▸ Source material:
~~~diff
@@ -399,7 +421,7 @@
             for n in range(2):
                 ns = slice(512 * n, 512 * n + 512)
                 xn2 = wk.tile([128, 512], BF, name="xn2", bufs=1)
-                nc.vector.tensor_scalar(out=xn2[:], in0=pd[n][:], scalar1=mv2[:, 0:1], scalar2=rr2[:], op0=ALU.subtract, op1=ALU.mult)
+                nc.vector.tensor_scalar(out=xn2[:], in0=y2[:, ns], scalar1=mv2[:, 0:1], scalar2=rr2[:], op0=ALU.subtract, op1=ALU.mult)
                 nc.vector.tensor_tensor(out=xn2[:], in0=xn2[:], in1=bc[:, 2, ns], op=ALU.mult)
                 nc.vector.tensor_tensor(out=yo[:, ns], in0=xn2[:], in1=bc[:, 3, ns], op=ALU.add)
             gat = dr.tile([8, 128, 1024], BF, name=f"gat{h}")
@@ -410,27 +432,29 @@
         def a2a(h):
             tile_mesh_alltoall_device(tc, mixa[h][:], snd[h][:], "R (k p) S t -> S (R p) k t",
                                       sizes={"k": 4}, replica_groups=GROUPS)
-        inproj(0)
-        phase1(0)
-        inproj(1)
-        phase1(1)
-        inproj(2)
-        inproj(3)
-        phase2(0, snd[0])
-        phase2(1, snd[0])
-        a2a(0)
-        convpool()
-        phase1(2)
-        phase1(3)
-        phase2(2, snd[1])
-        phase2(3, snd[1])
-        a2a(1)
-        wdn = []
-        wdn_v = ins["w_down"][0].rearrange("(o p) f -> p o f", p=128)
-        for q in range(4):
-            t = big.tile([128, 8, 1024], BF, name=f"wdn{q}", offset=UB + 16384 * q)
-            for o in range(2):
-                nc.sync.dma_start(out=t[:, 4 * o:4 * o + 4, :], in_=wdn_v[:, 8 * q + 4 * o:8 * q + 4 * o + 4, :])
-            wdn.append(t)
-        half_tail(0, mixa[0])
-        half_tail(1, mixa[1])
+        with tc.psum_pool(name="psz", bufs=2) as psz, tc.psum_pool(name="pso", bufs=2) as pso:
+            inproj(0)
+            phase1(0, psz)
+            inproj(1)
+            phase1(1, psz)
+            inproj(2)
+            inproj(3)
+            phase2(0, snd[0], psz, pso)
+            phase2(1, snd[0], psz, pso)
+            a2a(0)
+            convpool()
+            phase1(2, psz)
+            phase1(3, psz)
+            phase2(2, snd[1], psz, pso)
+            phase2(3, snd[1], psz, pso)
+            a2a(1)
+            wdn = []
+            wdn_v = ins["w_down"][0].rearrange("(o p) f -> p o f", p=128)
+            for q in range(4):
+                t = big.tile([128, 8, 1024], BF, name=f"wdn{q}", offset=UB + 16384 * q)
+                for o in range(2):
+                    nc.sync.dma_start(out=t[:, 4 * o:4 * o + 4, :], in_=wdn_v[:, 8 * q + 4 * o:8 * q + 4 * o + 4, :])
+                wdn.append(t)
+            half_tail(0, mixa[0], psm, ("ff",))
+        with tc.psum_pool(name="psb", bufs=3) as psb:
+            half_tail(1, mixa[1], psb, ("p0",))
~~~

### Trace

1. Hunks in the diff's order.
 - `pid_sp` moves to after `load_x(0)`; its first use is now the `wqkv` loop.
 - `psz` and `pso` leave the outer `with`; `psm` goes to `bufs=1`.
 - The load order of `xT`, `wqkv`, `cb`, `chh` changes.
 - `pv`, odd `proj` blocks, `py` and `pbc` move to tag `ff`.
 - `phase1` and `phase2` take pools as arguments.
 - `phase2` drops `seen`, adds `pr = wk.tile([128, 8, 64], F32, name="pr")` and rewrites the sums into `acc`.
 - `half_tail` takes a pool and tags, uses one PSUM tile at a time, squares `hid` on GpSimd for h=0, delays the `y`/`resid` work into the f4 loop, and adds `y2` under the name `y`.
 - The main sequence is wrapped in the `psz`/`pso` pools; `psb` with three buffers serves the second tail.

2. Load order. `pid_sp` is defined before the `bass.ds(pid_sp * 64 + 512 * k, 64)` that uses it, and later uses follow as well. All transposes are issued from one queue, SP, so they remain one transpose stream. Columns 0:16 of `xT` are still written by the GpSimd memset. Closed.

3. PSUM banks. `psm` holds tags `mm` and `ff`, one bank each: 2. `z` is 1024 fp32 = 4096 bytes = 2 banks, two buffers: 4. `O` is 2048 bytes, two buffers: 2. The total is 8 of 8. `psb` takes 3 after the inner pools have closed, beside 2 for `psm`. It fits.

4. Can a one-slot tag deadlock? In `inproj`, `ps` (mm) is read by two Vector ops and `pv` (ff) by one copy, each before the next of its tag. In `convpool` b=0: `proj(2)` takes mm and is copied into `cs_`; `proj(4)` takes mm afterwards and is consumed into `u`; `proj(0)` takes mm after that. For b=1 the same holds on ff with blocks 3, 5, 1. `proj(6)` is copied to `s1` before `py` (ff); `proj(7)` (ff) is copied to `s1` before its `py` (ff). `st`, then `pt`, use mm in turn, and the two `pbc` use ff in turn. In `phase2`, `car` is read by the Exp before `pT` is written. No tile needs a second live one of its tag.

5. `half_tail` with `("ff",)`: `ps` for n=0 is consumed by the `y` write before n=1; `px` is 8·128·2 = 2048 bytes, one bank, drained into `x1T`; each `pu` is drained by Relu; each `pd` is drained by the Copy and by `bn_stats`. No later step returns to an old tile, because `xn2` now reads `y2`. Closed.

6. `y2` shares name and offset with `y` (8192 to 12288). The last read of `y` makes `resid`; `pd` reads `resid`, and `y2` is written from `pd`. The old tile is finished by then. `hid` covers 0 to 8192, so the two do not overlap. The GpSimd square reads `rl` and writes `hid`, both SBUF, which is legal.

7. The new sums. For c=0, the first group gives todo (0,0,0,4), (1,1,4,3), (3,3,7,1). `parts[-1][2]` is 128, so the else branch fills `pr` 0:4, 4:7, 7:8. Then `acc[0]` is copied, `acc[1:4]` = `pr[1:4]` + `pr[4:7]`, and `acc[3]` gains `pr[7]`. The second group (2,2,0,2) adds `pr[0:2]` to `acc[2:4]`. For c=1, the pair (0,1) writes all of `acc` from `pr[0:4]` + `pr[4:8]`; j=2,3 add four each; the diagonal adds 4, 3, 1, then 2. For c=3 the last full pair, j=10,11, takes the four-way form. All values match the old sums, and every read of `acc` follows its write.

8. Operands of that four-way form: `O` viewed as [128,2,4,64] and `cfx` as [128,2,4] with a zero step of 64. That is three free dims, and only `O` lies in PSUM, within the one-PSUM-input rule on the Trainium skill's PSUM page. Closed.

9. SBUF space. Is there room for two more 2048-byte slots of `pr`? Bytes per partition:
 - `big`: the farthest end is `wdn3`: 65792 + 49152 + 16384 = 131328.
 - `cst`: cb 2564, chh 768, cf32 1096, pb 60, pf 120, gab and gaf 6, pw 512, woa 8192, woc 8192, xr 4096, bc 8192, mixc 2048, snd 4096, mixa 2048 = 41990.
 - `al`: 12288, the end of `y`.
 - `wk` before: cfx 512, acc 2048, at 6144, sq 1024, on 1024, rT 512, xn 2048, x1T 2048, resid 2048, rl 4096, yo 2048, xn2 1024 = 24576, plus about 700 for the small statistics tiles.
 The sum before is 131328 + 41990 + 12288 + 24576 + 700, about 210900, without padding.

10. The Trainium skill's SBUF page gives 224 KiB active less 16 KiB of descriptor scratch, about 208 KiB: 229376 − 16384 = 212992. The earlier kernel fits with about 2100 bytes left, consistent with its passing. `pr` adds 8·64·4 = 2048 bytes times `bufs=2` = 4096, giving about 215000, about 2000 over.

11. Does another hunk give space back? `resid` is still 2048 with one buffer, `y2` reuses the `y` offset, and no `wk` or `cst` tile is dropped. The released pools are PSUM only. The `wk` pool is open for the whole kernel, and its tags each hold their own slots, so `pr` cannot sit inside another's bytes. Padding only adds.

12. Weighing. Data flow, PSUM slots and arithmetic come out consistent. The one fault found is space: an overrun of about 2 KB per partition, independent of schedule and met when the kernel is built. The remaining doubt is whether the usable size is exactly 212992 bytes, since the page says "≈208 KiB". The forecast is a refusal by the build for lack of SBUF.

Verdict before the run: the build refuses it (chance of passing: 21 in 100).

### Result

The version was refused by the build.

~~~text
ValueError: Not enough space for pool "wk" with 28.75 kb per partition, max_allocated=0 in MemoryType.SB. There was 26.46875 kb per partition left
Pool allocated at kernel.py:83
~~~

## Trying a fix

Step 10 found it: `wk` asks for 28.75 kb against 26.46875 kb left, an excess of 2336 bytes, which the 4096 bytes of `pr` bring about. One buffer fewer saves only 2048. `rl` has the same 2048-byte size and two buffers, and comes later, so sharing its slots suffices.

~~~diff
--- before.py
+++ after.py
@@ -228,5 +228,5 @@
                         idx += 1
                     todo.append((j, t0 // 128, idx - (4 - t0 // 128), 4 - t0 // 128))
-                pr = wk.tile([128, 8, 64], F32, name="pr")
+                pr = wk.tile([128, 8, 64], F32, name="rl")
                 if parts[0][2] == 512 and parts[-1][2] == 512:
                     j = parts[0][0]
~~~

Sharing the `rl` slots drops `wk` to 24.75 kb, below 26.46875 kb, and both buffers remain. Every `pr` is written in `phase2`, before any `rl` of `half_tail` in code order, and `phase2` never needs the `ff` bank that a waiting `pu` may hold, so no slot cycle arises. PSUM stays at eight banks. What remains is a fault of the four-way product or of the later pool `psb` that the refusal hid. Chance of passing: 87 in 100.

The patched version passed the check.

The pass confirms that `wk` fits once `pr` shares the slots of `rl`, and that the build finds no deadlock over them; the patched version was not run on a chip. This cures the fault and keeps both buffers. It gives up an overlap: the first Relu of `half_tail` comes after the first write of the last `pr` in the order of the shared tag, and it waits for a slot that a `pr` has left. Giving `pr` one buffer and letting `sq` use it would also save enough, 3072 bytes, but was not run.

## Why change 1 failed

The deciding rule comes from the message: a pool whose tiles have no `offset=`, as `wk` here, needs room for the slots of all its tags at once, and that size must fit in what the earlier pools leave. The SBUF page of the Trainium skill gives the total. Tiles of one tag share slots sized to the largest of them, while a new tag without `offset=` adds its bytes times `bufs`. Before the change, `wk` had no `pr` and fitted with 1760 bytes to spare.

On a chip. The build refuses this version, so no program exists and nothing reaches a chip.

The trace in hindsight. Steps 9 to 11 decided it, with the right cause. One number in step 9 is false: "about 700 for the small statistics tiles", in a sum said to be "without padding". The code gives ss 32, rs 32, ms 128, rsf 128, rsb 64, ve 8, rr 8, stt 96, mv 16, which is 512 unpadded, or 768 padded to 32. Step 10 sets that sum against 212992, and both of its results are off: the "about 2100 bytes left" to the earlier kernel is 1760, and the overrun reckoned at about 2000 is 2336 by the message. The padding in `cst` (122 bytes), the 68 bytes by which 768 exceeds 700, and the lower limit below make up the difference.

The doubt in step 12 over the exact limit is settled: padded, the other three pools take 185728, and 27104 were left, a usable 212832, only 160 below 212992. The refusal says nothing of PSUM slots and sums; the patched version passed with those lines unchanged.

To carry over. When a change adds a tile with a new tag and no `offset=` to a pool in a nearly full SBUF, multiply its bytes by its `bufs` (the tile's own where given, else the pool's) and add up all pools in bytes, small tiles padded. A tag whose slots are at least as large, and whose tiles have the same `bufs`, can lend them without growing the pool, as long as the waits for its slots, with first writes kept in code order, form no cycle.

▸ Assigned task: A single number is the whole answer: how many lines of the records contain the word "still".

▸ Answer section: 2